═════ DATA TO EXAMINE ═════
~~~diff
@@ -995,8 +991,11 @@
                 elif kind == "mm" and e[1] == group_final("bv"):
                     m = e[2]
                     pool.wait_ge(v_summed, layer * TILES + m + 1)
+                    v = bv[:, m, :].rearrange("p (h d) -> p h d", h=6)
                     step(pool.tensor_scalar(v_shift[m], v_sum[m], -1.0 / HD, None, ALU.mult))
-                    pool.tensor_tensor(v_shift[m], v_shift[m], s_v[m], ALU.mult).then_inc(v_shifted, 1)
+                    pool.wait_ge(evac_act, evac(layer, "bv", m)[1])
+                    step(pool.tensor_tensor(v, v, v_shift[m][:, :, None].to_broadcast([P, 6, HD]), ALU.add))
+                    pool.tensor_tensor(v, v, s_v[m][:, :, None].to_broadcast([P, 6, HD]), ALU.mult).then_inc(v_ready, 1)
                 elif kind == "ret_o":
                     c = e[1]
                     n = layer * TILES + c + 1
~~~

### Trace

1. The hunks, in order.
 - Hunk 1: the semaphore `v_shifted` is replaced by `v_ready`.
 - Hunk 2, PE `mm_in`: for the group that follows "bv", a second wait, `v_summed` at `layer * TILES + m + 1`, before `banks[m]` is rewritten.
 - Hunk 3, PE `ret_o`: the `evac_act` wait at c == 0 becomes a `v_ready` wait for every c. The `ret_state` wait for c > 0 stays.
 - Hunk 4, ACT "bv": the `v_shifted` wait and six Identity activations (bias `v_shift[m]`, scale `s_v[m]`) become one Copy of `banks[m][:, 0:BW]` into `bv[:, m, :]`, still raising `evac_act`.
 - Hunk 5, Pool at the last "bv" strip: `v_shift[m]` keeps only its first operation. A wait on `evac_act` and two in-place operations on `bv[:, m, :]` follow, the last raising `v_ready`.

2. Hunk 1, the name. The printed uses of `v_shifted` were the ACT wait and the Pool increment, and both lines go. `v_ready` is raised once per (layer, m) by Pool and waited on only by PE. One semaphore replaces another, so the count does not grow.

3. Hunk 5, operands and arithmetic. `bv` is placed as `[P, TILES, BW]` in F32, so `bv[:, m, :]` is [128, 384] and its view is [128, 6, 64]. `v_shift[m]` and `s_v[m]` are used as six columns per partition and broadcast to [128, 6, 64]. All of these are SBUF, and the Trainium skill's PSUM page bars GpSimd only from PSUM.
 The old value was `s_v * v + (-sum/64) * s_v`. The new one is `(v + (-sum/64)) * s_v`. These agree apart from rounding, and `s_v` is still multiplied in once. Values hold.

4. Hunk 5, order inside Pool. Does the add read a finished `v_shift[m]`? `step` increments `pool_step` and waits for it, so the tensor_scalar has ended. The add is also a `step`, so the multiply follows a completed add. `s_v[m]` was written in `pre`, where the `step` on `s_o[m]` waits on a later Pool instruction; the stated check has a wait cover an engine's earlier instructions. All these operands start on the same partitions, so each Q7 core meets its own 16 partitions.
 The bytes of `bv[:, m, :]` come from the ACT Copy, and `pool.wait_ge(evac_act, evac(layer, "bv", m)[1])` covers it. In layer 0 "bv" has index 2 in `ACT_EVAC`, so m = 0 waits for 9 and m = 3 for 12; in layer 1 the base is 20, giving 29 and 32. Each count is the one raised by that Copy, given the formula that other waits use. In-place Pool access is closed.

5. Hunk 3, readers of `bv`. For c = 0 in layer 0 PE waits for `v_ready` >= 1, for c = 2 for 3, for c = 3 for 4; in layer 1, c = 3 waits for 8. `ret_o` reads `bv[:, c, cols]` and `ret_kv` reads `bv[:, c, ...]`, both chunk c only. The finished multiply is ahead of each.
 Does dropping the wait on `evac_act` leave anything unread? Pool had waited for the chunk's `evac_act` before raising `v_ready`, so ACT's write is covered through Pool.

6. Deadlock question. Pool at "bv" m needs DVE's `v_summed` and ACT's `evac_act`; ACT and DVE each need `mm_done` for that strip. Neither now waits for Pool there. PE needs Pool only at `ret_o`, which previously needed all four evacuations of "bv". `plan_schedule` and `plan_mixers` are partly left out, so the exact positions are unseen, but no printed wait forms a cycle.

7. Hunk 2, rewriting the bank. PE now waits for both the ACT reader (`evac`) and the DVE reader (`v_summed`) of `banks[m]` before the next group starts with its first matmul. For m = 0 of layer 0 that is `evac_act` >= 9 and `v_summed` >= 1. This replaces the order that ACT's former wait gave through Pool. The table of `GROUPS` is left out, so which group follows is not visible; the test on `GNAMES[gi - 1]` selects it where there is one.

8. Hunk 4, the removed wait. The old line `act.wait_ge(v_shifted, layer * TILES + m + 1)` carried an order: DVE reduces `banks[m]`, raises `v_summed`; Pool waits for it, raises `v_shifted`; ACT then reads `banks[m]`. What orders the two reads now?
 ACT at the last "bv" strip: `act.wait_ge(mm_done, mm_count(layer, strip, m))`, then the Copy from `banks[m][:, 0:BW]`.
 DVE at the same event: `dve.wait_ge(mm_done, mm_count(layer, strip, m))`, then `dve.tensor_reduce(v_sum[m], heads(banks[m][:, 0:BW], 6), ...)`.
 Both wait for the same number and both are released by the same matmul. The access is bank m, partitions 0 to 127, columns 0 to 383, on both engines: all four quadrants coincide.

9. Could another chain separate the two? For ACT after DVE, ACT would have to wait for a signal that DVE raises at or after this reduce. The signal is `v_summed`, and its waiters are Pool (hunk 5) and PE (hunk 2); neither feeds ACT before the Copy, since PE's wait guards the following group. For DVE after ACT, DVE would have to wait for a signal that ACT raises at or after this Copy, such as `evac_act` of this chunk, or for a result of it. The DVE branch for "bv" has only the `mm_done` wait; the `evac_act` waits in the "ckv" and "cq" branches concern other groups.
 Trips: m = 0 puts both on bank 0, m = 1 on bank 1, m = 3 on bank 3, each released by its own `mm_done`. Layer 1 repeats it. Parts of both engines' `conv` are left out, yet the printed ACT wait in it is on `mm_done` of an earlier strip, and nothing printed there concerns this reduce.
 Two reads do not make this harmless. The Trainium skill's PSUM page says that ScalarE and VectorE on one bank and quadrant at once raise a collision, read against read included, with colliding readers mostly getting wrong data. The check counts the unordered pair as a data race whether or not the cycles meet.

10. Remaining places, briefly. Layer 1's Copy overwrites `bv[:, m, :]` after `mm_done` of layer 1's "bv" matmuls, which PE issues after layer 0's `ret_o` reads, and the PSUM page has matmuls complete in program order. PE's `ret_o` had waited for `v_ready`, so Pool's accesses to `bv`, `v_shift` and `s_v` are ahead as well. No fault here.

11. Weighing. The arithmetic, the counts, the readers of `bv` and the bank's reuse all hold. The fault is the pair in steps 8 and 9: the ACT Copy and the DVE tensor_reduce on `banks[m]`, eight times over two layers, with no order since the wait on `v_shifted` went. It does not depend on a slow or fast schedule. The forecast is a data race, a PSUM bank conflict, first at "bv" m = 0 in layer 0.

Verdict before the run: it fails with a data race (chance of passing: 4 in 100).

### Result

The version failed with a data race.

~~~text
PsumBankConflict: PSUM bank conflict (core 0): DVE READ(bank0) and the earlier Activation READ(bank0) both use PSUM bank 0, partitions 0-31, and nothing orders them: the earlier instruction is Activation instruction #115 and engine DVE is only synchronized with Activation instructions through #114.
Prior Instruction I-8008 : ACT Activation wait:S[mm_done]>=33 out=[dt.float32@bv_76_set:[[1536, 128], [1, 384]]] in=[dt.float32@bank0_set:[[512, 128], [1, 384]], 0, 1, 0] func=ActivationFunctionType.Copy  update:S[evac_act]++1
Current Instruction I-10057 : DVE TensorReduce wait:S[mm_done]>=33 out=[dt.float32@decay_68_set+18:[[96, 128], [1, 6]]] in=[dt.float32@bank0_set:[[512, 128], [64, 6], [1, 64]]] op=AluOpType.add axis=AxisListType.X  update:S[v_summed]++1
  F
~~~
═════
═════ DATA TO EXAMINE ═════
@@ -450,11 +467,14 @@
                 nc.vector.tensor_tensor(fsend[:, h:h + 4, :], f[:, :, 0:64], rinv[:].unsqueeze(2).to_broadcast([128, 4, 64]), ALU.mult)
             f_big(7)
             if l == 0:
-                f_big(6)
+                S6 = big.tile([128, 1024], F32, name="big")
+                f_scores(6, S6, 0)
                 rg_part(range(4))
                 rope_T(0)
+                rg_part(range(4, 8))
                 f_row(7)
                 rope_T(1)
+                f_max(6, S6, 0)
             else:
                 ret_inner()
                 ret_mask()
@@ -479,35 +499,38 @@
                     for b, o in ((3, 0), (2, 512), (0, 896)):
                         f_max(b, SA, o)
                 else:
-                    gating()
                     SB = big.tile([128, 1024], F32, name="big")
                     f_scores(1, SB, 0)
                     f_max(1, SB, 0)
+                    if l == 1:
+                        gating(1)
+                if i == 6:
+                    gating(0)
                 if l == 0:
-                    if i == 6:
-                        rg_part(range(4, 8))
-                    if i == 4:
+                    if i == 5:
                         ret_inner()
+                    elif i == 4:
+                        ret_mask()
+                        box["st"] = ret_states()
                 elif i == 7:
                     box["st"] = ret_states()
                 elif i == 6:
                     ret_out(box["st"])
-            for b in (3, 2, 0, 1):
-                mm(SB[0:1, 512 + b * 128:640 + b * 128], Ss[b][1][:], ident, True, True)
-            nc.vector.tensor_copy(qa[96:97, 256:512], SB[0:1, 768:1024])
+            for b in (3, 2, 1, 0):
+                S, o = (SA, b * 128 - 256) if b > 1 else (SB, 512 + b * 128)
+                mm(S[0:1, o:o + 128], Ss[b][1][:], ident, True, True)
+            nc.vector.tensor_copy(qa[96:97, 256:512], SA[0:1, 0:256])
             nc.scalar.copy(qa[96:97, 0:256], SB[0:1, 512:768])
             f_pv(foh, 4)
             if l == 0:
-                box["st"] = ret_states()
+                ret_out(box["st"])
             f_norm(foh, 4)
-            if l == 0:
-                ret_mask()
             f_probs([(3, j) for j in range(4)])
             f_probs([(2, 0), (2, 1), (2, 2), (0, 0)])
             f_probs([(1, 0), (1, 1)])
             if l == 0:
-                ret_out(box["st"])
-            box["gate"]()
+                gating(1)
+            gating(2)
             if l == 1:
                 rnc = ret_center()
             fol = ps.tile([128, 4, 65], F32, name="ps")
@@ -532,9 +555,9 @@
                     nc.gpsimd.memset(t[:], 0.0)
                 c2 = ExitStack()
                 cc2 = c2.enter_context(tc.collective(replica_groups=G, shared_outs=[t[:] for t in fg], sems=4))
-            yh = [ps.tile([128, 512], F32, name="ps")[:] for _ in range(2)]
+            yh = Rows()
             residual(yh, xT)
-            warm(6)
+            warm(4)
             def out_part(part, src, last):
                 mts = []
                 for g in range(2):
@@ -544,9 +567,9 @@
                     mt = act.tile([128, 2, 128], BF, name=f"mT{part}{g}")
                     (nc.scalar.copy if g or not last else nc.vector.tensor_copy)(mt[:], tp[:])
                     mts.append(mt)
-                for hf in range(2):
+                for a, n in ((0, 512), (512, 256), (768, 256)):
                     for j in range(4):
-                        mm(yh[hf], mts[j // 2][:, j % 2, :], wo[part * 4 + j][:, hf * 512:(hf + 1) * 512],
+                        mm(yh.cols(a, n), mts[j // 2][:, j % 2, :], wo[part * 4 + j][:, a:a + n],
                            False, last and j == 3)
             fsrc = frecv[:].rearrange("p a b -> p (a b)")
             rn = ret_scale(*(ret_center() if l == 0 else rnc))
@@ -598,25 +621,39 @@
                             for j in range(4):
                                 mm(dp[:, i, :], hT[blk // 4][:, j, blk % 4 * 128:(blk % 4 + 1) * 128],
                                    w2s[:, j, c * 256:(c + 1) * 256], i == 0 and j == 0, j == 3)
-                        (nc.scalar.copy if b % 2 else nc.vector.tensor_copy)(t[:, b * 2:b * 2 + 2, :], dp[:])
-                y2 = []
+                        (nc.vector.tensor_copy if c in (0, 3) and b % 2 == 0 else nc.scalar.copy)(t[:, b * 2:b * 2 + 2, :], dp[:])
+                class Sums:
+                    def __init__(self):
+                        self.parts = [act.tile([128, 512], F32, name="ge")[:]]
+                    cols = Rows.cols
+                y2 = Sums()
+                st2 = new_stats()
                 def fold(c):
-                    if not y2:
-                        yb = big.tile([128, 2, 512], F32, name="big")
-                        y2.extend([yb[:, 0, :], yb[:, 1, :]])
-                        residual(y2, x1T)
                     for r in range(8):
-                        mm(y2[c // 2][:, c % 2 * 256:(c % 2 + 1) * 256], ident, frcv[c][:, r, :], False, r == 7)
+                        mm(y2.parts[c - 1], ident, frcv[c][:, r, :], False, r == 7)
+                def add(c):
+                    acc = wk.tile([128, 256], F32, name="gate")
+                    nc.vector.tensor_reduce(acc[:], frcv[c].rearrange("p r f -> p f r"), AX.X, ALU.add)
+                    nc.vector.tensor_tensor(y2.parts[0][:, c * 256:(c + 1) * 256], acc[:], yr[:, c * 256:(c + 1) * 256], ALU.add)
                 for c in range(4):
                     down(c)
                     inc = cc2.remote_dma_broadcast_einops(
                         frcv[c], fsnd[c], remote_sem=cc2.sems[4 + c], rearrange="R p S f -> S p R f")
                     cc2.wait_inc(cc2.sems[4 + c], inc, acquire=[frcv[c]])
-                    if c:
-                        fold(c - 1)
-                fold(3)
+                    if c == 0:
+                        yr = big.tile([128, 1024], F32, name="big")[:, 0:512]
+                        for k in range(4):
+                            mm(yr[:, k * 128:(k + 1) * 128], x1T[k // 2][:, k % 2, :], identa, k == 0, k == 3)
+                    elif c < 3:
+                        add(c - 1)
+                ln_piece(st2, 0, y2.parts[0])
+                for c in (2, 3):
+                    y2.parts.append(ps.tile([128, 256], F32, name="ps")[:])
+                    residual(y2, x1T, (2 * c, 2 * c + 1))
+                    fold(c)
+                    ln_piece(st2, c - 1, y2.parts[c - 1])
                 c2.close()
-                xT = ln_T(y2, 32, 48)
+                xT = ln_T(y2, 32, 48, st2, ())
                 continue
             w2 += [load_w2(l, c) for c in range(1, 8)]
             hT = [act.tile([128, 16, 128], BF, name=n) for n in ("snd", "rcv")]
═════
═════ DATA TO EXAMINE ═════
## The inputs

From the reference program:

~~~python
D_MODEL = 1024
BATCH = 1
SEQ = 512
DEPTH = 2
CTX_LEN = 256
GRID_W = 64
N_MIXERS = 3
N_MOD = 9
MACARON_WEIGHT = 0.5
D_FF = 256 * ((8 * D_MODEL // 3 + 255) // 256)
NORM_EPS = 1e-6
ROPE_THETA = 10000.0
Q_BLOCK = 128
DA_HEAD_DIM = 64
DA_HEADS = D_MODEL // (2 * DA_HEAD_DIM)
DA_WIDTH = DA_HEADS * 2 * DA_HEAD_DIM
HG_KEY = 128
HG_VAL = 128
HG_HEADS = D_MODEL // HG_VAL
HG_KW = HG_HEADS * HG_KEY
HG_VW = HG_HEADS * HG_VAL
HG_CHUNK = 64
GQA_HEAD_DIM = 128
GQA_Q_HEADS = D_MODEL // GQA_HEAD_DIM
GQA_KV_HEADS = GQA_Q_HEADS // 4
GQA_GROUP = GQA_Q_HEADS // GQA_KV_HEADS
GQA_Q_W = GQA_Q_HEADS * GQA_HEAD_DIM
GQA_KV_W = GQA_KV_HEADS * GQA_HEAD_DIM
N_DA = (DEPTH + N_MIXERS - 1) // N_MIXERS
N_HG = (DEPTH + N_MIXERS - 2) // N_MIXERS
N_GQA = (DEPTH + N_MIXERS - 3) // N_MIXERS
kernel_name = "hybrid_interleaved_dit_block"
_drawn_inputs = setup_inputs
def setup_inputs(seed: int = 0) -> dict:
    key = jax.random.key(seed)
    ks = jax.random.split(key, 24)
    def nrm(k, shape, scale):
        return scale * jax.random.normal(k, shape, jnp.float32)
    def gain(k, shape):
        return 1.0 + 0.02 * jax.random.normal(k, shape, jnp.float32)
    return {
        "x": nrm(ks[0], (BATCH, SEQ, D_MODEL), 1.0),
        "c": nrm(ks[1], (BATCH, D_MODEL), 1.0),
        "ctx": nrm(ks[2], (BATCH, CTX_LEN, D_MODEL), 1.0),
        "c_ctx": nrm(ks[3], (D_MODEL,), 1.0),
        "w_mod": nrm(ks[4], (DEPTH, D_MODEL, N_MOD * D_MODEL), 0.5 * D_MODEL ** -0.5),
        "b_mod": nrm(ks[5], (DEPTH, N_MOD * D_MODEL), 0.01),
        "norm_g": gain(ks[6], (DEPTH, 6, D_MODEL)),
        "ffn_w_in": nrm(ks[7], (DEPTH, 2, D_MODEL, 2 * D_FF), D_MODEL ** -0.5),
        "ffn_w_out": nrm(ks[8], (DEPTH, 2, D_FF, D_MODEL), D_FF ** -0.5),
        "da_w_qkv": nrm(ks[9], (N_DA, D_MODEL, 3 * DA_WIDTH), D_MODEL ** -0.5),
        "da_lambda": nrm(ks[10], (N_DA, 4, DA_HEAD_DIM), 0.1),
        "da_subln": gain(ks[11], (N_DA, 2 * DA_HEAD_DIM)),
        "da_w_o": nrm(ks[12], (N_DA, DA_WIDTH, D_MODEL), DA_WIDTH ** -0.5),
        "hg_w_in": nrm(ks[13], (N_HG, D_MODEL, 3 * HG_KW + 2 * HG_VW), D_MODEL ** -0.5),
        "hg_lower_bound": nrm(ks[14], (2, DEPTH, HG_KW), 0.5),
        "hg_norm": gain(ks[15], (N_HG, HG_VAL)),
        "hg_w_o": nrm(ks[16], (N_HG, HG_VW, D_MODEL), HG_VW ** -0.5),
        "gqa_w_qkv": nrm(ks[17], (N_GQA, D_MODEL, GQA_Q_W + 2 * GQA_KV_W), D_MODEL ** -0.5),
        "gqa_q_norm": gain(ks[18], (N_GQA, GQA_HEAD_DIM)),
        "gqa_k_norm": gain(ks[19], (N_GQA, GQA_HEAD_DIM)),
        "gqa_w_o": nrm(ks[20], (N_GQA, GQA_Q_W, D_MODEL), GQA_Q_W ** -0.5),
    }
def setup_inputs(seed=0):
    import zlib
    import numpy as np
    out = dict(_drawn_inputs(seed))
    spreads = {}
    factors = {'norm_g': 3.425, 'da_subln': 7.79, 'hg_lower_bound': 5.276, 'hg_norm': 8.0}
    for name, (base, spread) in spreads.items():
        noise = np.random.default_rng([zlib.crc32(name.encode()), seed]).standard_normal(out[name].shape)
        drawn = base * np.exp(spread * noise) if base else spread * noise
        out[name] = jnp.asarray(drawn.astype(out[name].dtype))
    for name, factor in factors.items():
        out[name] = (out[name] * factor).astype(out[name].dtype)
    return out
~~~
═════
EXERCISE AIM
Above are records; repeat only the lines starting at the line with "6. Deadlock question." and ending at the line with "ACT at the last", exactly as they appear, both included.

TASK ANSWER
6. Deadlock question. Pool at "bv" m needs DVE's `v_summed` and ACT's `evac_act`; ACT and DVE each need `mm_done` for that strip. Neither now waits for Pool there. PE needs Pool only at `ret_o`, which previously needed all four evacuations of "bv". `plan_schedule` and `plan_mixers` are partly left out, so the exact positions are unseen, but no printed wait forms a cycle.

7. Hunk 2, rewriting the bank. PE now waits for both the ACT reader (`evac`) and the DVE reader (`v_summed`) of `banks[m]` before the next group starts with its first matmul. For m = 0 of layer 0 that is `evac_act` >= 9 and `v_summed` >= 1. This replaces the order that ACT's former wait gave through Pool. The table of `GROUPS` is left out, so which group follows is not visible; the test on `GNAMES[gi - 1]` selects it where there is one.

8. Hunk 4, the removed wait. The old line `act.wait_ge(v_shifted, layer * TILES + m + 1)` carried an order: DVE reduces `banks[m]`, raises `v_summed`; Pool waits for it, raises `v_shifted`; ACT then reads `banks[m]`. What orders the two reads now?
 ACT at the last "bv" strip: `act.wait_ge(mm_done, mm_count(layer, strip, m))`, then the Copy from `banks[m][:, 0:BW]`.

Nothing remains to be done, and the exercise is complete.